The task = Lines of the records that hold the word "QUARTERS" are to be counted; give the number and nothing more.

Recorded data =
⟨
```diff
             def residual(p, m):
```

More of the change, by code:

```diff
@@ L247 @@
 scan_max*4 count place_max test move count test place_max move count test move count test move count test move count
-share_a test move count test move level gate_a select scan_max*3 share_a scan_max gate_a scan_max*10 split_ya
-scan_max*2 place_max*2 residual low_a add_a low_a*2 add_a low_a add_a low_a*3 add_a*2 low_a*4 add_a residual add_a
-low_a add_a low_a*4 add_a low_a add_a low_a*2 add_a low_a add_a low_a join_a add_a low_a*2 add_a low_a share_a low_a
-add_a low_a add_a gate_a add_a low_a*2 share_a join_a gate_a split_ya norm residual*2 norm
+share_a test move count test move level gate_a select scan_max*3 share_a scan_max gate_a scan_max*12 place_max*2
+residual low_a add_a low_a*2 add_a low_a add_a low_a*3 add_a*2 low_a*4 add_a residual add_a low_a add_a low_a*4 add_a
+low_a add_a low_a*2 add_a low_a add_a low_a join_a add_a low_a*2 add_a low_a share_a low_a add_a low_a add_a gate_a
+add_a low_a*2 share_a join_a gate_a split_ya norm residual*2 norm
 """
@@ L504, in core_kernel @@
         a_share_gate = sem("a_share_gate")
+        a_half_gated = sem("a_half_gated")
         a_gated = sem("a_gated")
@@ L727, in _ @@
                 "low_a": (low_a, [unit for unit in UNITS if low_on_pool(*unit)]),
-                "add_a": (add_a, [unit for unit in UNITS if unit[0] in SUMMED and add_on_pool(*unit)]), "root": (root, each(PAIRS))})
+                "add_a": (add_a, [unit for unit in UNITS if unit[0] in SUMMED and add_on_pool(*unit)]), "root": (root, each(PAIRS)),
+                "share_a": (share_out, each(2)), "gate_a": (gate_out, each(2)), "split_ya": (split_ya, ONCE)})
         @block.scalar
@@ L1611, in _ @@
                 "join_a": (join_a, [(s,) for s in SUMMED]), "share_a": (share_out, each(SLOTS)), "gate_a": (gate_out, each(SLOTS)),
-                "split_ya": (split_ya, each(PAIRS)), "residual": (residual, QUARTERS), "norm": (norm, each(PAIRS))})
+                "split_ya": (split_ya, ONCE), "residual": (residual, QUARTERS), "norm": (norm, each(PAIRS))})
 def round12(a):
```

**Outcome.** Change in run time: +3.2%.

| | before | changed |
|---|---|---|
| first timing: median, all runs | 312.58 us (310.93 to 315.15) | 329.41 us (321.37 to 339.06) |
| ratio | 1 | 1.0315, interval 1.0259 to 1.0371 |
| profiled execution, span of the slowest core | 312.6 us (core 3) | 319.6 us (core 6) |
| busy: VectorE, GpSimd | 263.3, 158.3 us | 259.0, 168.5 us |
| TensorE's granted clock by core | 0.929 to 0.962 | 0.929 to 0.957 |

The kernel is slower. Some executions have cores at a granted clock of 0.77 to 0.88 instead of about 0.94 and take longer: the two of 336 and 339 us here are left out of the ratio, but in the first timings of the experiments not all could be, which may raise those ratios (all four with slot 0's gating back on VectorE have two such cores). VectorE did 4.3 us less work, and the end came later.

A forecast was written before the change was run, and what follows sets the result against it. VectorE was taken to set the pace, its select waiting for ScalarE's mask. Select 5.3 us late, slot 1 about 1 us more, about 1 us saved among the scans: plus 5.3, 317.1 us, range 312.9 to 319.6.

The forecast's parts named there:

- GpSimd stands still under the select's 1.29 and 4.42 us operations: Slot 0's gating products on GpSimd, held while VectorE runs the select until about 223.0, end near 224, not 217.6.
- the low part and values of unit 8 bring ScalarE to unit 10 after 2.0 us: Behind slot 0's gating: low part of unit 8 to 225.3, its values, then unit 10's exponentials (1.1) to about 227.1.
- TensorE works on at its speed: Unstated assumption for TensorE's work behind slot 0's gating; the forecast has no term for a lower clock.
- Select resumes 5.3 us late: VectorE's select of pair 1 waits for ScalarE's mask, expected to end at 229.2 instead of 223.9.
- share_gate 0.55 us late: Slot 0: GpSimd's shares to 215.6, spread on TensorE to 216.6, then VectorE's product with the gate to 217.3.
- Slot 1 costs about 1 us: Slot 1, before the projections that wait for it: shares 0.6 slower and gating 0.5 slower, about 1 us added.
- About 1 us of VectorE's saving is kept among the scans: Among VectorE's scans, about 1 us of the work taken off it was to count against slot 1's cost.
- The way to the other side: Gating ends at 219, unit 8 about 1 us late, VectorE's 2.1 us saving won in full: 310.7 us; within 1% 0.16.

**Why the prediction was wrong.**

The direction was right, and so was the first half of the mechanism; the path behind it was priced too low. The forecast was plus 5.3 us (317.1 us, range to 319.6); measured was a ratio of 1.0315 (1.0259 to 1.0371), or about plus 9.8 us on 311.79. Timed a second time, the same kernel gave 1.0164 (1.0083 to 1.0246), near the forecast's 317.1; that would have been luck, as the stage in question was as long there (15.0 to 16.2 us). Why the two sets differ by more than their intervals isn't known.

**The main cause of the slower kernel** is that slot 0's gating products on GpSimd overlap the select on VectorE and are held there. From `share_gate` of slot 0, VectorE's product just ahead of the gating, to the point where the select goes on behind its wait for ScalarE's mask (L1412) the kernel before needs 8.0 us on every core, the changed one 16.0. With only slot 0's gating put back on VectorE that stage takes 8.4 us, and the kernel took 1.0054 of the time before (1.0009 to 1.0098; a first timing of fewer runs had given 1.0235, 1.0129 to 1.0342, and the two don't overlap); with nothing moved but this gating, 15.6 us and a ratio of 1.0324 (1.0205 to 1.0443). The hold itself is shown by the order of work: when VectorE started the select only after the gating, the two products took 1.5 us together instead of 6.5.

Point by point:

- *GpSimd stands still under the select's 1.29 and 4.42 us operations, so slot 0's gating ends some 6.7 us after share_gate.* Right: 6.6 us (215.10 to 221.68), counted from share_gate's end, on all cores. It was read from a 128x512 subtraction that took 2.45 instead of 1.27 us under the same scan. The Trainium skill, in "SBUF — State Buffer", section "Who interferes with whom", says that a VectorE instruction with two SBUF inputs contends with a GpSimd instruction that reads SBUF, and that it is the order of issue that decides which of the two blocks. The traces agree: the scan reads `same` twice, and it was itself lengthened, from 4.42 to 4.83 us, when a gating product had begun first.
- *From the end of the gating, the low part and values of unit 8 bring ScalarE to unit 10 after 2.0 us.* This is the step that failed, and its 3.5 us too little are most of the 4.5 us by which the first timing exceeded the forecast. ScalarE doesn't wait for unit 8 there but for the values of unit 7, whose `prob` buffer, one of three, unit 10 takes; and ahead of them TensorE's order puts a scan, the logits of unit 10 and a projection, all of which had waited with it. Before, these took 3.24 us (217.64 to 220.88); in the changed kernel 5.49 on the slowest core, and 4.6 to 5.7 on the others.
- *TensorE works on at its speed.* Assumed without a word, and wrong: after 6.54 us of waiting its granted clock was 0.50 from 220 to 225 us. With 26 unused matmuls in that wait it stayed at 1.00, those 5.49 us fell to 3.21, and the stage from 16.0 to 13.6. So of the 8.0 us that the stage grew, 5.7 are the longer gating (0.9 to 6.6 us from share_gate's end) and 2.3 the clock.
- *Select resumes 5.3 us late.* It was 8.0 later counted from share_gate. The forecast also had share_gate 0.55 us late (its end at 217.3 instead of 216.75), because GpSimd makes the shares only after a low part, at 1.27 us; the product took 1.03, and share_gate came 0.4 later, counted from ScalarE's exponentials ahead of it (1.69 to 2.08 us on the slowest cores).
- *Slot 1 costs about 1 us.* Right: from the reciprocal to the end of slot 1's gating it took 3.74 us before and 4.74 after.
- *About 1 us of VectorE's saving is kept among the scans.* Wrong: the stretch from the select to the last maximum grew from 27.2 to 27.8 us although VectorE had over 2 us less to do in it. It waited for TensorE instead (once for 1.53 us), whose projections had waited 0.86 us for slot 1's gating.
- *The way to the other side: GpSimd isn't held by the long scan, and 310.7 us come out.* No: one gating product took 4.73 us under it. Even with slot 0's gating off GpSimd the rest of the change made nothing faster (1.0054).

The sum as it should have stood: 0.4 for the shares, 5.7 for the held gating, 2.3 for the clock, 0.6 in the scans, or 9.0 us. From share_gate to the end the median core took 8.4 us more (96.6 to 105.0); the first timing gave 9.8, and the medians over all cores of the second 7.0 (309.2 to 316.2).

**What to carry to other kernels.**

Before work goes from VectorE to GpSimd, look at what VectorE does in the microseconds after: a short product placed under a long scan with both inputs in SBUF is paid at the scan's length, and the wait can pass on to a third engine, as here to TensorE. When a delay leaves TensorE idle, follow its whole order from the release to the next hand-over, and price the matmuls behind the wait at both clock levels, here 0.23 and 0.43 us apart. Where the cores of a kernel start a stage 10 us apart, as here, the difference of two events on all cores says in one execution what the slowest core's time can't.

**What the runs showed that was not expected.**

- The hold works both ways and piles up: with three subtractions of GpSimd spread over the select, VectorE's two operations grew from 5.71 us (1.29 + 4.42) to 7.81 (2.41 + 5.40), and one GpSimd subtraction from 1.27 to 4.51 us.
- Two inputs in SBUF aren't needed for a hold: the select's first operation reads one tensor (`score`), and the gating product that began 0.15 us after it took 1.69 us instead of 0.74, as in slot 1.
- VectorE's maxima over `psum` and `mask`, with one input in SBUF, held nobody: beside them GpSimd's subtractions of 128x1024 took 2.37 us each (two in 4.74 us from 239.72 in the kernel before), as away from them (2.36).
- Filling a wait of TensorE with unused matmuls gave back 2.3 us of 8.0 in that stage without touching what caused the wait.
⟩
⟨
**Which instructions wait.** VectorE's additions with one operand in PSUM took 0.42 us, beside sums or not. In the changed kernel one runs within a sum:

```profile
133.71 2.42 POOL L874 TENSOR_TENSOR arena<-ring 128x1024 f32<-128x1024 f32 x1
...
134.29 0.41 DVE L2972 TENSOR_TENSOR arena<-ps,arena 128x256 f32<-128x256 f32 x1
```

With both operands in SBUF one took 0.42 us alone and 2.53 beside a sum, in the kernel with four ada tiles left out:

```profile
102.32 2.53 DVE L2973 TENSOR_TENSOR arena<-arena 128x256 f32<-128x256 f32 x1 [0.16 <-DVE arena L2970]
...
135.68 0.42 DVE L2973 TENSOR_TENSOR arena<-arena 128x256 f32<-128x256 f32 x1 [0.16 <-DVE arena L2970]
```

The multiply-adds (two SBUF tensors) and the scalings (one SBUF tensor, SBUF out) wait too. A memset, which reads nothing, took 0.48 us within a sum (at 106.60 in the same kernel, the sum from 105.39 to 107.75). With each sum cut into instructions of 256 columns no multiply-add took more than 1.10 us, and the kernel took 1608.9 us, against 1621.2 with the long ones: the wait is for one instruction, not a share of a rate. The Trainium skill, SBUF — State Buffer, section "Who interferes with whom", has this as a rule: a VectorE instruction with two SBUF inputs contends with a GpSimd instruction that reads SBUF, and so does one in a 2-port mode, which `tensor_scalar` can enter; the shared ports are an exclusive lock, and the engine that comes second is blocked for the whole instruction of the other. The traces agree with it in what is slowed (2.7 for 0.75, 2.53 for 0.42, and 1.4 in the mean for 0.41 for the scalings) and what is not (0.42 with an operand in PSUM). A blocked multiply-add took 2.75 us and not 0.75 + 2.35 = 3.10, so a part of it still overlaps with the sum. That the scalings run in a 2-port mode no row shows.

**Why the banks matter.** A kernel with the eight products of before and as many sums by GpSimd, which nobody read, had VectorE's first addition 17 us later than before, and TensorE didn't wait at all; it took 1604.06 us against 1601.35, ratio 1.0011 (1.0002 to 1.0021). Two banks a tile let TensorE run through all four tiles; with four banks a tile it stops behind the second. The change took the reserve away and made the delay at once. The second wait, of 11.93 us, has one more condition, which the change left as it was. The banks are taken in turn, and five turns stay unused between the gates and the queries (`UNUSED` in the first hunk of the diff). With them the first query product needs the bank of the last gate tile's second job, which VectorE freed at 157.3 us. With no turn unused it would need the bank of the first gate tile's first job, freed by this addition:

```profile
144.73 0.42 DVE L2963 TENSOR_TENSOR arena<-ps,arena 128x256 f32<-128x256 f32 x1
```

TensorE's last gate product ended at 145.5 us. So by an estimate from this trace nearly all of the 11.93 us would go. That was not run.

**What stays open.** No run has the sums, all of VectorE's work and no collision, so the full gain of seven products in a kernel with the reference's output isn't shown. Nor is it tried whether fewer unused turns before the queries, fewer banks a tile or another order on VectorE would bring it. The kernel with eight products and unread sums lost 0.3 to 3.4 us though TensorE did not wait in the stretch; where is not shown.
⟩
Result = 2